Dataset excerpts:
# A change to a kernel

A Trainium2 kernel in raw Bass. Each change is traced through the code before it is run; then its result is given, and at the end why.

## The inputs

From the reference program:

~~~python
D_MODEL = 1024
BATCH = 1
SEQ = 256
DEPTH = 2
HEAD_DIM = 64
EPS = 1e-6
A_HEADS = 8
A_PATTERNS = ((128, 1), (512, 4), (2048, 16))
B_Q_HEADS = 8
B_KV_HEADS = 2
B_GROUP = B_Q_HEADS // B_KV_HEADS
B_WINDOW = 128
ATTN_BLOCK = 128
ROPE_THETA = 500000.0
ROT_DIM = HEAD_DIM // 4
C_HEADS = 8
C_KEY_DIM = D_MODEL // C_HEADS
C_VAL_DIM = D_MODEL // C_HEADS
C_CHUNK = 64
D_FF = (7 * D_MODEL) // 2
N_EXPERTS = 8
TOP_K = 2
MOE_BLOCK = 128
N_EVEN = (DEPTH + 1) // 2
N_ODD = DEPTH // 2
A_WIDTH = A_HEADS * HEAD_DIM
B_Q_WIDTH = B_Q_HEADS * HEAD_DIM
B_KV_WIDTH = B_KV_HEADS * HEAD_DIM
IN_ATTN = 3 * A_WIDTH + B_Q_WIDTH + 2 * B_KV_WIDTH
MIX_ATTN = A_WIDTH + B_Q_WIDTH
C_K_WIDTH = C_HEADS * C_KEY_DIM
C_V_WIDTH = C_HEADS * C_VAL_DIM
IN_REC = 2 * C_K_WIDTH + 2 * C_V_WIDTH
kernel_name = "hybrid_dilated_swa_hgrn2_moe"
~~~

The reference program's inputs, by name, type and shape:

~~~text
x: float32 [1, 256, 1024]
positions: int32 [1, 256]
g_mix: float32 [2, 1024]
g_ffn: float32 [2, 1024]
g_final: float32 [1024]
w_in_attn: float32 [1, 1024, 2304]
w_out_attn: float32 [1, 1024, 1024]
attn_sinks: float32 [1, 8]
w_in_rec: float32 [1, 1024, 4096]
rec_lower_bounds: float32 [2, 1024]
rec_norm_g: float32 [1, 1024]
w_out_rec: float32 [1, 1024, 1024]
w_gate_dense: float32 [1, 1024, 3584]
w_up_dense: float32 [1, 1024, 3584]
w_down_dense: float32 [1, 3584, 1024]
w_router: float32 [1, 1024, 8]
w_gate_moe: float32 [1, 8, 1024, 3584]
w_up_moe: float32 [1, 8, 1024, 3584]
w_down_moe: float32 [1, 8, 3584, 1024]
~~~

TASK INSTRUCTIONS => Beginning of the records through the line with "C_CHUNK = 64": return that span exactly and stop there.

SOLUTION TO THE EXERCISE =>
# A change to a kernel

A Trainium2 kernel in raw Bass. Each change is traced through the code before it is run; then its result is given, and at the end why.

## The inputs

From the reference program:

~~~python
D_MODEL = 1024
BATCH = 1
SEQ = 256
DEPTH = 2
HEAD_DIM = 64
EPS = 1e-6
A_HEADS = 8
A_PATTERNS = ((128, 1), (512, 4), (2048, 16))
B_Q_HEADS = 8
B_KV_HEADS = 2
B_GROUP = B_Q_HEADS // B_KV_HEADS
B_WINDOW = 128
ATTN_BLOCK = 128
ROPE_THETA = 500000.0
ROT_DIM = HEAD_DIM // 4
C_HEADS = 8
C_KEY_DIM = D_MODEL // C_HEADS
C_VAL_DIM = D_MODEL // C_HEADS
C_CHUNK = 64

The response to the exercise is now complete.